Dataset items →
******************************

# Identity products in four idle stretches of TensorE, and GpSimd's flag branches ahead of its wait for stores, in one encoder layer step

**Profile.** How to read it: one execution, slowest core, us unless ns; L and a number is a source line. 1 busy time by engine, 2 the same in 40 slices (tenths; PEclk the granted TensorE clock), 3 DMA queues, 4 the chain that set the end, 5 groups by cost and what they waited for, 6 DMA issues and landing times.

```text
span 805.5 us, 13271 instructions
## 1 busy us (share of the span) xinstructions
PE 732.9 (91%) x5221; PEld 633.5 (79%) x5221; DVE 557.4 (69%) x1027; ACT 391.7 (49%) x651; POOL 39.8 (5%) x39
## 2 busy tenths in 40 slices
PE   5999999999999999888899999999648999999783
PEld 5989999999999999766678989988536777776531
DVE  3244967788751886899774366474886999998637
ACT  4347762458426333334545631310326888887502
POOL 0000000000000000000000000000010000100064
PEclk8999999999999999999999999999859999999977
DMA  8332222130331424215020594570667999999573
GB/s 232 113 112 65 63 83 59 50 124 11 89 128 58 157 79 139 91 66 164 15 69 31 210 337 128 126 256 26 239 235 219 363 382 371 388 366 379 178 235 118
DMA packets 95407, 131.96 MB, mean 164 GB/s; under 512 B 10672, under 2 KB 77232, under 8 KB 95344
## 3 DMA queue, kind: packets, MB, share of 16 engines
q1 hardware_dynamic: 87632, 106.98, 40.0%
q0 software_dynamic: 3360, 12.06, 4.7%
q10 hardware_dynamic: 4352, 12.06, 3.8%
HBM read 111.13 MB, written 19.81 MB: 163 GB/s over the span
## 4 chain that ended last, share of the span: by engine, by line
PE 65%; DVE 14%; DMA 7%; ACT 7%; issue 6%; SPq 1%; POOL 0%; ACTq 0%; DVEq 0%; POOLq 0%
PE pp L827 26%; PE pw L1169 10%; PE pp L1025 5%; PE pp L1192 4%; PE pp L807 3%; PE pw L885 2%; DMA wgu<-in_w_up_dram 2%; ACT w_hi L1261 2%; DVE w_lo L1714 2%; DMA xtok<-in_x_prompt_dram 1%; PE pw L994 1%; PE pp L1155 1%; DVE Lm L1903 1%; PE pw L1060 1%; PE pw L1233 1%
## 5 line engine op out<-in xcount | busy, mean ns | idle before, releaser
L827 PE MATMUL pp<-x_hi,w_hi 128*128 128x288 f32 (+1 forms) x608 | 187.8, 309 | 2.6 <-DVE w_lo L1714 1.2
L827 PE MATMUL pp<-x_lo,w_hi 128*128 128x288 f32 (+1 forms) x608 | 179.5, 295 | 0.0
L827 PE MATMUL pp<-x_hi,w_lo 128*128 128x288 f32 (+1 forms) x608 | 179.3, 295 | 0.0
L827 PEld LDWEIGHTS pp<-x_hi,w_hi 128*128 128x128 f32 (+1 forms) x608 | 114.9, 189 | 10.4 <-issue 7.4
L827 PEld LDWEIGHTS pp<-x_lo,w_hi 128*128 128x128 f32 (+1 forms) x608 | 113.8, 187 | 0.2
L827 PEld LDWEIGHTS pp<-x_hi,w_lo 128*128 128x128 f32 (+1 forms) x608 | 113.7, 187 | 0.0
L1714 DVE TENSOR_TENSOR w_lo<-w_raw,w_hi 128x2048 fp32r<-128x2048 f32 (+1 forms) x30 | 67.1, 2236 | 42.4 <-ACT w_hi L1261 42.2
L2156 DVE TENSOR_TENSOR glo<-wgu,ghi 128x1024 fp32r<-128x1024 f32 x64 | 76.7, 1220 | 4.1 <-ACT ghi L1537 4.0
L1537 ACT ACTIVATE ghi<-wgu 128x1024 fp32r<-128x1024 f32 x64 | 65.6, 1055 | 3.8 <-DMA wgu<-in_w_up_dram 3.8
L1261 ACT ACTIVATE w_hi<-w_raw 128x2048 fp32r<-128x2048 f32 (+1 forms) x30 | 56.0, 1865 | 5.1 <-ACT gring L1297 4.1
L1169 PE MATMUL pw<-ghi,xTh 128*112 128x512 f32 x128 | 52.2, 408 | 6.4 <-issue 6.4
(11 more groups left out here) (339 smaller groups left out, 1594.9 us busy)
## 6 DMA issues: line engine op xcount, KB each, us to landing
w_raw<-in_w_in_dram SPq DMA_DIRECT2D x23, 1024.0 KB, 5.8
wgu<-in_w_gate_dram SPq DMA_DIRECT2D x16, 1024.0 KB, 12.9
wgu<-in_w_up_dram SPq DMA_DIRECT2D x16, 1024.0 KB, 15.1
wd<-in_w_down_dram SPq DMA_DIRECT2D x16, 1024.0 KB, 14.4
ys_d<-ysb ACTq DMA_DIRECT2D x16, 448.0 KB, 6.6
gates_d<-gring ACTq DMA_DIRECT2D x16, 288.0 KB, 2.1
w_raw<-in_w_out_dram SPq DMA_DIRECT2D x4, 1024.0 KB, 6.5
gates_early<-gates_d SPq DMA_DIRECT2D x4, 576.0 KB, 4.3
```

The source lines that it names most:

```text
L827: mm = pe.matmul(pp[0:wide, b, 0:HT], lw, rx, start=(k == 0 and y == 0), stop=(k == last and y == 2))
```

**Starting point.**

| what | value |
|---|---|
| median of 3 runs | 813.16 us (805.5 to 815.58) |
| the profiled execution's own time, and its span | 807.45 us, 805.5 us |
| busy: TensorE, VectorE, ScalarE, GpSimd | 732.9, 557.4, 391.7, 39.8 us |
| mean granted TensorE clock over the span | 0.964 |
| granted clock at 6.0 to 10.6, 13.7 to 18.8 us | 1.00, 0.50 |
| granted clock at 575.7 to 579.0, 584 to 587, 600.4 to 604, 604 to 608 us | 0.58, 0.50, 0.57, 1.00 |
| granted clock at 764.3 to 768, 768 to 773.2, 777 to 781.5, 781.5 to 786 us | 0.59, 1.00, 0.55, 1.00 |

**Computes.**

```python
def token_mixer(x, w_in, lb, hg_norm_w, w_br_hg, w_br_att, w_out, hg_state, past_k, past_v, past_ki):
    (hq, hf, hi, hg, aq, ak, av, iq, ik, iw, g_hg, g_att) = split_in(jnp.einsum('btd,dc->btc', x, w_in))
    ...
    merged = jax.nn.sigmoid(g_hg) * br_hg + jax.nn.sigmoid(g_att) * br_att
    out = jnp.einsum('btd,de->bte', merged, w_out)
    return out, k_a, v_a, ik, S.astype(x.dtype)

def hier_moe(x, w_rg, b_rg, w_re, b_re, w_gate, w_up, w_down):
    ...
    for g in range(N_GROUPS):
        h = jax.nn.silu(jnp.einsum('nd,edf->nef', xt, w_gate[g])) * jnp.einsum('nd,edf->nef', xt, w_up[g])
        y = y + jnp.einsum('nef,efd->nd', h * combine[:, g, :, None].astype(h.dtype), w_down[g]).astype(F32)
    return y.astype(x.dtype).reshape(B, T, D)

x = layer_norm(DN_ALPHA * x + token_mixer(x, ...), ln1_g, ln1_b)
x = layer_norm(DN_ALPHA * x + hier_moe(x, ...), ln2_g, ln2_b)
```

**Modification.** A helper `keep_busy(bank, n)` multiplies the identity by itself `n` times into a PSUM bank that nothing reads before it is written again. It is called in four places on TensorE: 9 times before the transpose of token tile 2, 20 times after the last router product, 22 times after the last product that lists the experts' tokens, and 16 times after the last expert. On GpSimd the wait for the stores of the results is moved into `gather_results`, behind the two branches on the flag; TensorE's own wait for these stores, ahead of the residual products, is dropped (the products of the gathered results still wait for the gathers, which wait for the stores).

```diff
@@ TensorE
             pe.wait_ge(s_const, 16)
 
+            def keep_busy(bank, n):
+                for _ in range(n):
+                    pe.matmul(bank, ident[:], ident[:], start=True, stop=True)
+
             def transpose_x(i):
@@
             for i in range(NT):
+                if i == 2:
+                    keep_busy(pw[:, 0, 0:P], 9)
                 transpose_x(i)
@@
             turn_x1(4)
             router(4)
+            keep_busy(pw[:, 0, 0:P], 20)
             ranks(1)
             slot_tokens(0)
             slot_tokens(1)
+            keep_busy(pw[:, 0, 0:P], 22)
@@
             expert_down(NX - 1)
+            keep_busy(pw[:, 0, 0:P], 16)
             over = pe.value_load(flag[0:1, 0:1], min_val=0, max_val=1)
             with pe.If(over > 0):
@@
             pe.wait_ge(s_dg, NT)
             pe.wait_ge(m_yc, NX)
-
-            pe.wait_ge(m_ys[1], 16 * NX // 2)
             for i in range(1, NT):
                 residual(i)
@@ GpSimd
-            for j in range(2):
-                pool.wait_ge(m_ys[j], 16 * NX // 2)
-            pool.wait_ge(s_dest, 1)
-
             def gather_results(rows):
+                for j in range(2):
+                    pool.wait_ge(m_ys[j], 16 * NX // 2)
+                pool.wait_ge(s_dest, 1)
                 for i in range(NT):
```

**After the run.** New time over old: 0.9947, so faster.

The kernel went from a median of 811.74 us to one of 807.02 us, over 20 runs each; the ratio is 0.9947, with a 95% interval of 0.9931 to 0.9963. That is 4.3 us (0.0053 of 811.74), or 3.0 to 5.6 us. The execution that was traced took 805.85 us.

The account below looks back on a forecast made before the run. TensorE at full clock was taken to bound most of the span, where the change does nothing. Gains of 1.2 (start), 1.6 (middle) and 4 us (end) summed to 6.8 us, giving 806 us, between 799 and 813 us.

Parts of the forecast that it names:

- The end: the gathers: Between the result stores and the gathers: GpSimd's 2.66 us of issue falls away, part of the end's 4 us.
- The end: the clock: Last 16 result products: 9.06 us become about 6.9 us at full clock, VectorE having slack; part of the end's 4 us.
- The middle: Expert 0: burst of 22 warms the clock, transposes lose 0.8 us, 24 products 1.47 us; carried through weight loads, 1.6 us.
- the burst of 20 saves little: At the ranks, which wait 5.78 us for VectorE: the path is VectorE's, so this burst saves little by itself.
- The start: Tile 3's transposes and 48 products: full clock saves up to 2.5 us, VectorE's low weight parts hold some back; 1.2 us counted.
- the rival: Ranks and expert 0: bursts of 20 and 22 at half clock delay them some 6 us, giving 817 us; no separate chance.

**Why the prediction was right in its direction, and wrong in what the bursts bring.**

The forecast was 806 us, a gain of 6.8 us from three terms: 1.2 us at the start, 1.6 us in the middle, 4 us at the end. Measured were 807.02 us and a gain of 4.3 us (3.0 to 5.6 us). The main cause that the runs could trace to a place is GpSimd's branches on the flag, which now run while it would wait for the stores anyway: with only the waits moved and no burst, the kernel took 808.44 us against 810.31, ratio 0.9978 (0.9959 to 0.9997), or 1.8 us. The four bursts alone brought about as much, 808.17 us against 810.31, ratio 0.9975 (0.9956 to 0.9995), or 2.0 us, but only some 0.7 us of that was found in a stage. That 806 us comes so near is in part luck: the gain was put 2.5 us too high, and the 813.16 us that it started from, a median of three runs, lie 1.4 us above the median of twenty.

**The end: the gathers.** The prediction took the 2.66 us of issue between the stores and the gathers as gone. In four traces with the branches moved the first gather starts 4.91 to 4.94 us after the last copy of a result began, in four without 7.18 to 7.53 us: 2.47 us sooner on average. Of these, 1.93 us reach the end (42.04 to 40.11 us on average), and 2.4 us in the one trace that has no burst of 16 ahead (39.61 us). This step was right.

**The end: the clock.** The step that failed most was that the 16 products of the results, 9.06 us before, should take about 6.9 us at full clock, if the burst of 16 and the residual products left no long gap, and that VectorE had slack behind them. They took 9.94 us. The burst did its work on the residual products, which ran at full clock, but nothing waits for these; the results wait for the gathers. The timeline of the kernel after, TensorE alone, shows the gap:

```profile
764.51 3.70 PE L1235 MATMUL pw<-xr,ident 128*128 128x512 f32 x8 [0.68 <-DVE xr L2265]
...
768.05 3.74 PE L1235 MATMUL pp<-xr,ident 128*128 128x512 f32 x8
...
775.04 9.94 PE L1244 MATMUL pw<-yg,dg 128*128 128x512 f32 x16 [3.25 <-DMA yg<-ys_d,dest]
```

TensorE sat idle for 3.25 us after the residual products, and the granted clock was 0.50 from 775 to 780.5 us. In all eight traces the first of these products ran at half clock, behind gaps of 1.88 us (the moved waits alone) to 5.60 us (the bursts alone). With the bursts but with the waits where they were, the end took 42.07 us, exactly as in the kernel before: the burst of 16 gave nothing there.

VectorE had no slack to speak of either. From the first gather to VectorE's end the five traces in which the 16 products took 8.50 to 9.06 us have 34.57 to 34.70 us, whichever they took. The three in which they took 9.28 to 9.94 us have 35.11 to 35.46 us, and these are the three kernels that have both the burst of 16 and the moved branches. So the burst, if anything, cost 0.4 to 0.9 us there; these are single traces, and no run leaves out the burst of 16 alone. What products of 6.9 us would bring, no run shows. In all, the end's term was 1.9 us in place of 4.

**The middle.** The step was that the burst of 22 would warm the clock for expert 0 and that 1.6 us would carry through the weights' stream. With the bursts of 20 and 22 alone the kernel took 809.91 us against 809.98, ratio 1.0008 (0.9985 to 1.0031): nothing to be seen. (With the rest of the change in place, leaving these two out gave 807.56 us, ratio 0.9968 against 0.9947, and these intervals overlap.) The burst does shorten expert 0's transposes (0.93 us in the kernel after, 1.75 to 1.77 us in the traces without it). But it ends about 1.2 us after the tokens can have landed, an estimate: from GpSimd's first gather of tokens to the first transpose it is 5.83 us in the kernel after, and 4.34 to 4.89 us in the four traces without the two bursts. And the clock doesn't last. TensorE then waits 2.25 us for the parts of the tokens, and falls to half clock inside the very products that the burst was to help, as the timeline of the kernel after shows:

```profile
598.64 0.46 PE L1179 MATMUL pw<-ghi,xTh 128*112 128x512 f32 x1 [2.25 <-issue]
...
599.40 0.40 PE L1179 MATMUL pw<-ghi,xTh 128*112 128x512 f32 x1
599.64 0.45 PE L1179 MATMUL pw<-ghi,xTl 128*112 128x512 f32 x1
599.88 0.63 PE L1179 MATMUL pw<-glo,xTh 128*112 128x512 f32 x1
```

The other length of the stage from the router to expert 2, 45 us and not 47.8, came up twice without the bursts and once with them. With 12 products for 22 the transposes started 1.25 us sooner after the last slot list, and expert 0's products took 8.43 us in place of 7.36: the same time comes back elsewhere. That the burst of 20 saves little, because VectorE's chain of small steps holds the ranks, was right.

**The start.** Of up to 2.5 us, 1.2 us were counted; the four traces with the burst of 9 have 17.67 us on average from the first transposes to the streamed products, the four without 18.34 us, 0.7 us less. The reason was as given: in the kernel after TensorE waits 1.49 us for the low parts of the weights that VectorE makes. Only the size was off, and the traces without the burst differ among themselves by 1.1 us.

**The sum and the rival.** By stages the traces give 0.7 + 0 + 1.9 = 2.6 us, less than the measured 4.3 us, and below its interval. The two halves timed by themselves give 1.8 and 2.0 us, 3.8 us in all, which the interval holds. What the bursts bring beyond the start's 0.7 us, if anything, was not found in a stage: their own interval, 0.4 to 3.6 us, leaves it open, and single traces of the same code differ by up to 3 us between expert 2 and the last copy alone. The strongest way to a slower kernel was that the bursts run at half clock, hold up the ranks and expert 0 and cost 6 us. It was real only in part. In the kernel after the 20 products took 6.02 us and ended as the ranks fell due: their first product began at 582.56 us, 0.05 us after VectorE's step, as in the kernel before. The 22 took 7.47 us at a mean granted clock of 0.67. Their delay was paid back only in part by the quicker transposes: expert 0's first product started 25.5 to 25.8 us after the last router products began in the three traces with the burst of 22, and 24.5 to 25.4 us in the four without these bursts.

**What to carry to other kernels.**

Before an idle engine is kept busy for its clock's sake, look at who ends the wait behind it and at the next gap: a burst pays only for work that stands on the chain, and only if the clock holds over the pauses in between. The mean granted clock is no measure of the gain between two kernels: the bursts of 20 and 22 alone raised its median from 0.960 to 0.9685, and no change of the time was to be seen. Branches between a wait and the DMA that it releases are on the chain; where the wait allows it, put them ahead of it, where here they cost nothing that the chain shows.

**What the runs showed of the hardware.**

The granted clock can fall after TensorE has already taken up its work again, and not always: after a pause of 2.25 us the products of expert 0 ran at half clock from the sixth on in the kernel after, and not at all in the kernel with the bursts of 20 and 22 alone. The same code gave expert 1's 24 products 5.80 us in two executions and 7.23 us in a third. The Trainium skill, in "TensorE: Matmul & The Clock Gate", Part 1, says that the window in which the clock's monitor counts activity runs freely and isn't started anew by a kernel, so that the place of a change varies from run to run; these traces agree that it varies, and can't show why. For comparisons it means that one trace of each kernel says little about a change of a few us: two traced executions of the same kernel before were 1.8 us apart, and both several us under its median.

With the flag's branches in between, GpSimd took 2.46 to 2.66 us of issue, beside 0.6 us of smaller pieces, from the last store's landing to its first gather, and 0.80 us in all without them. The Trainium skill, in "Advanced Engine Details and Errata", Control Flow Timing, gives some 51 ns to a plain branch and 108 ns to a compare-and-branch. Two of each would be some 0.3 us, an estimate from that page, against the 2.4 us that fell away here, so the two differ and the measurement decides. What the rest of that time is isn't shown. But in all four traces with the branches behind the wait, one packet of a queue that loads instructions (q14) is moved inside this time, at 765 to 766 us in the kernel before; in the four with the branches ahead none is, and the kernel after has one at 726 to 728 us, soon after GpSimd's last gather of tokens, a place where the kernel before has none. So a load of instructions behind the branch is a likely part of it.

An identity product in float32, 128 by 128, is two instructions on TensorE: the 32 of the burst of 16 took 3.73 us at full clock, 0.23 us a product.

******************************

What the task asks →
Your response should be the lines of the entries above that include the string "merged".

Exercise result →
    merged = jax.nn.sigmoid(g_hg) * br_hg + jax.nn.sigmoid(g_att) * br_att
    out = jnp.einsum('btd,de->bte', merged, w_out)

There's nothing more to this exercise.